TASK INSTRUCTIONS
From the first line to the last, give the data again exactly.

EXERCISE INPUT
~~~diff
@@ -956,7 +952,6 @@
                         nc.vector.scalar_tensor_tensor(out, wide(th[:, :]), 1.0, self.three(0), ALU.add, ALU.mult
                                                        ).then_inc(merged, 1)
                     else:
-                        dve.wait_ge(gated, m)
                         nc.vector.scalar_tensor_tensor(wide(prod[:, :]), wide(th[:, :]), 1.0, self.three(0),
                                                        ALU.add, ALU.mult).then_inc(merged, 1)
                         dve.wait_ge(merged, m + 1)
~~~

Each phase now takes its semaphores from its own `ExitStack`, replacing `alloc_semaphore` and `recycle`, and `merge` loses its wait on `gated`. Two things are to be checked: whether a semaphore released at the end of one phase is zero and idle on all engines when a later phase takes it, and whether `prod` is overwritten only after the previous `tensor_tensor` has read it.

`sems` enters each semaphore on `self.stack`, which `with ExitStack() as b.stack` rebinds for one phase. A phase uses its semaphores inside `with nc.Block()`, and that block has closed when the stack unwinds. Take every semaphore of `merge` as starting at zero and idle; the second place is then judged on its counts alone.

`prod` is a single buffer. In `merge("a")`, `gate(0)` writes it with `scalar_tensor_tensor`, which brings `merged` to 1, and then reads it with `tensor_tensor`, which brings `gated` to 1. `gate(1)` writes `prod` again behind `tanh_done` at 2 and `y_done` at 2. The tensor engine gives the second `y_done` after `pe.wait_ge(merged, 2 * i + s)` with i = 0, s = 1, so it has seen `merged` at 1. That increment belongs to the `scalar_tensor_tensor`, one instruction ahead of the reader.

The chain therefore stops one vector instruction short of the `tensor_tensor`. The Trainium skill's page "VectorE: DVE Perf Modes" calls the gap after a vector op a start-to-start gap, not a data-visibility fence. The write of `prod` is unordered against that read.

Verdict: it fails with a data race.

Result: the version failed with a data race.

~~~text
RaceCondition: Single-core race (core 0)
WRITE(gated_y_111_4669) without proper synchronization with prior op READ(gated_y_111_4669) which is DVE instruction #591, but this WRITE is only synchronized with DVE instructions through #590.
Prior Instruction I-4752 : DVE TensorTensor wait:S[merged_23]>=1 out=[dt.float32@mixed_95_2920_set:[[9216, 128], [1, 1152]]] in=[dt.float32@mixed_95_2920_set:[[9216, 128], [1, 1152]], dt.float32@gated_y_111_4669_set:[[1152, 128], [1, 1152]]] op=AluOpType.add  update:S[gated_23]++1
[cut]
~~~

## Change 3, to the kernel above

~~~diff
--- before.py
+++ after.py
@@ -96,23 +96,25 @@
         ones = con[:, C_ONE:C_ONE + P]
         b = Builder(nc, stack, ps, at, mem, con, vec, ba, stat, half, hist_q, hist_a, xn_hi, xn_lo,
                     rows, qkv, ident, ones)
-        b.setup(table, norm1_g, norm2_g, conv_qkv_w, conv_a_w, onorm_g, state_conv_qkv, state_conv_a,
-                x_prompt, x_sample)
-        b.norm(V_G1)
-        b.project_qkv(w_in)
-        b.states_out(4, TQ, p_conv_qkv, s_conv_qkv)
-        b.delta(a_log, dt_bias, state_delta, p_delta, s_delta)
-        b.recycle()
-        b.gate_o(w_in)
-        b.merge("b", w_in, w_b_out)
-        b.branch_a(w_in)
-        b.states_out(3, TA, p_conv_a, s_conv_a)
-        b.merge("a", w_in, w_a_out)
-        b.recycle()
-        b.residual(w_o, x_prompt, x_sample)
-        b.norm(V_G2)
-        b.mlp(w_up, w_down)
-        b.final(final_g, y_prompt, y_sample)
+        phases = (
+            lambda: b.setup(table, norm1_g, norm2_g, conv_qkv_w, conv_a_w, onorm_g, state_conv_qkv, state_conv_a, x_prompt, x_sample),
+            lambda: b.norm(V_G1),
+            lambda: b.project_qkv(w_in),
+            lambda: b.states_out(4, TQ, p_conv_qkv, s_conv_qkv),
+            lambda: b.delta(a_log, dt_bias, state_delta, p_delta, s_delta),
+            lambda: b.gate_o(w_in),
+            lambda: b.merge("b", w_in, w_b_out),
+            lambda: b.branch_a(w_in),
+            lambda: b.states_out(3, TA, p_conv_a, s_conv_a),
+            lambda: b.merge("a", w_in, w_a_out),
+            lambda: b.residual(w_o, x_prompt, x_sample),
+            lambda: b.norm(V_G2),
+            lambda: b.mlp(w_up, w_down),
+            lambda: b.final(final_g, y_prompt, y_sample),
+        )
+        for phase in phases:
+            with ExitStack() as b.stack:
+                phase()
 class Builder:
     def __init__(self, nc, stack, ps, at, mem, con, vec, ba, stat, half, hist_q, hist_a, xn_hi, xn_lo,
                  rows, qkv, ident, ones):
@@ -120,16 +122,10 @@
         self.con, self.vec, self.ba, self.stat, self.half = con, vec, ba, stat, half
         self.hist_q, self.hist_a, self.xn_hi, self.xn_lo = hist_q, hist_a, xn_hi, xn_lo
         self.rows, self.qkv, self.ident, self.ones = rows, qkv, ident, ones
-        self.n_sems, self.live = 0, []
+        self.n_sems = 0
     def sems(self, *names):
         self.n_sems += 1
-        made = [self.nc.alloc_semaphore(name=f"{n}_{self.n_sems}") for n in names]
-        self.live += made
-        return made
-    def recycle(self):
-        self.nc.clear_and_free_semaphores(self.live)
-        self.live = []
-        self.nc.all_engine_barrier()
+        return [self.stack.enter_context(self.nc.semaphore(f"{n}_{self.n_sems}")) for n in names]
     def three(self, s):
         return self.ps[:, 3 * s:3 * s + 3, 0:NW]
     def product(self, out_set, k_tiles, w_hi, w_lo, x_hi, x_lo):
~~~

YOUR RESPONSE
~~~diff
@@ -956,7 +952,6 @@
                         nc.vector.scalar_tensor_tensor(out, wide(th[:, :]), 1.0, self.three(0), ALU.add, ALU.mult
                                                        ).then_inc(merged, 1)
                     else:
-                        dve.wait_ge(gated, m)
                         nc.vector.scalar_tensor_tensor(wide(prod[:, :]), wide(th[:, :]), 1.0, self.three(0),
                                                        ALU.add, ALU.mult).then_inc(merged, 1)
                         dve.wait_ge(merged, m + 1)
~~~

Each phase now takes its semaphores from its own `ExitStack`, replacing `alloc_semaphore` and `recycle`, and `merge` loses its wait on `gated`. Two things are to be checked: whether a semaphore released at the end of one phase is zero and idle on all engines when a later phase takes it, and whether `prod` is overwritten only after the previous `tensor_tensor` has read it.

`sems` enters each semaphore on `self.stack`, which `with ExitStack() as b.stack` rebinds for one phase. A phase uses its semaphores inside `with nc.Block()`, and that block has closed when the stack unwinds. Take every semaphore of `merge` as starting at zero and idle; the second place is then judged on its counts alone.

`prod` is a single buffer. In `merge("a")`, `gate(0)` writes it with `scalar_tensor_tensor`, which brings `merged` to 1, and then reads it with `tensor_tensor`, which brings `gated` to 1. `gate(1)` writes `prod` again behind `tanh_done` at 2 and `y_done` at 2. The tensor engine gives the second `y_done` after `pe.wait_ge(merged, 2 * i + s)` with i = 0, s = 1, so it has seen `merged` at 1. That increment belongs to the `scalar_tensor_tensor`, one instruction ahead of the reader.

The chain therefore stops one vector instruction short of the `tensor_tensor`. The Trainium skill's page "VectorE: DVE Perf Modes" calls the gap after a vector op a start-to-start gap, not a data-visibility fence. The write of `prod` is unordered against that read.

Verdict: it fails with a data race.

Result: the version failed with a data race.

~~~text
RaceCondition: Single-core race (core 0)
WRITE(gated_y_111_4669) without proper synchronization with prior op READ(gated_y_111_4669) which is DVE instruction #591, but this WRITE is only synchronized with DVE instructions through #590.
Prior Instruction I-4752 : DVE TensorTensor wait:S[merged_23]>=1 out=[dt.float32@mixed_95_2920_set:[[9216, 128], [1, 1152]]] in=[dt.float32@mixed_95_2920_set:[[9216, 128], [1, 1152]], dt.float32@gated_y_111_4669_set:[[1152, 128], [1, 1152]]] op=AluOpType.add  update:S[gated_23]++1
[cut]
~~~

## Change 3, to the kernel above

~~~diff
--- before.py
+++ after.py
@@ -96,23 +96,25 @@
         ones = con[:, C_ONE:C_ONE + P]
         b = Builder(nc, stack, ps, at, mem, con, vec, ba, stat, half, hist_q, hist_a, xn_hi, xn_lo,
                     rows, qkv, ident, ones)
-        b.setup(table, norm1_g, norm2_g, conv_qkv_w, conv_a_w, onorm_g, state_conv_qkv, state_conv_a,
-                x_prompt, x_sample)
-        b.norm(V_G1)
-        b.project_qkv(w_in)
-        b.states_out(4, TQ, p_conv_qkv, s_conv_qkv)
-        b.delta(a_log, dt_bias, state_delta, p_delta, s_delta)
-        b.recycle()
-        b.gate_o(w_in)
-        b.merge("b", w_in, w_b_out)
-        b.branch_a(w_in)
-        b.states_out(3, TA, p_conv_a, s_conv_a)
-        b.merge("a", w_in, w_a_out)
-        b.recycle()
-        b.residual(w_o, x_prompt, x_sample)
-        b.norm(V_G2)
-        b.mlp(w_up, w_down)
-        b.final(final_g, y_prompt, y_sample)
+        phases = (
+            lambda: b.setup(table, norm1_g, norm2_g, conv_qkv_w, conv_a_w, onorm_g, state_conv_qkv, state_conv_a, x_prompt, x_sample),
+            lambda: b.norm(V_G1),
+            lambda: b.project_qkv(w_in),
+            lambda: b.states_out(4, TQ, p_conv_qkv, s_conv_qkv),
+            lambda: b.delta(a_log, dt_bias, state_delta, p_delta, s_delta),
+            lambda: b.gate_o(w_in),
+            lambda: b.merge("b", w_in, w_b_out),
+            lambda: b.branch_a(w_in),
+            lambda: b.states_out(3, TA, p_conv_a, s_conv_a),
+            lambda: b.merge("a", w_in, w_a_out),
+            lambda: b.residual(w_o, x_prompt, x_sample),
+            lambda: b.norm(V_G2),
+            lambda: b.mlp(w_up, w_down),
+            lambda: b.final(final_g, y_prompt, y_sample),
+        )
+        for phase in phases:
+            with ExitStack() as b.stack:
+                phase()
 class Builder:
     def __init__(self, nc, stack, ps, at, mem, con, vec, ba, stat, half, hist_q, hist_a, xn_hi, xn_lo,
                  rows, qkv, ident, ones):
@@ -120,16 +122,10 @@
         self.con, self.vec, self.ba, self.stat, self.half = con, vec, ba, stat, half
         self.hist_q, self.hist_a, self.xn_hi, self.xn_lo = hist_q, hist_a, xn_hi, xn_lo
         self.rows, self.qkv, self.ident, self.ones = rows, qkv, ident, ones
-        self.n_sems, self.live = 0, []
+        self.n_sems = 0
     def sems(self, *names):
         self.n_sems += 1
-        made = [self.nc.alloc_semaphore(name=f"{n}_{self.n_sems}") for n in names]
-        self.live += made
-        return made
-    def recycle(self):
-        self.nc.clear_and_free_semaphores(self.live)
-        self.live = []
-        self.nc.all_engine_barrier()
+        return [self.stack.enter_context(self.nc.semaphore(f"{n}_{self.n_sems}")) for n in names]
     def three(self, s):
         return self.ps[:, 3 * s:3 * s + 3, 0:NW]
     def product(self, out_set, k_tiles, w_hi, w_lo, x_hi, x_lo):
~~~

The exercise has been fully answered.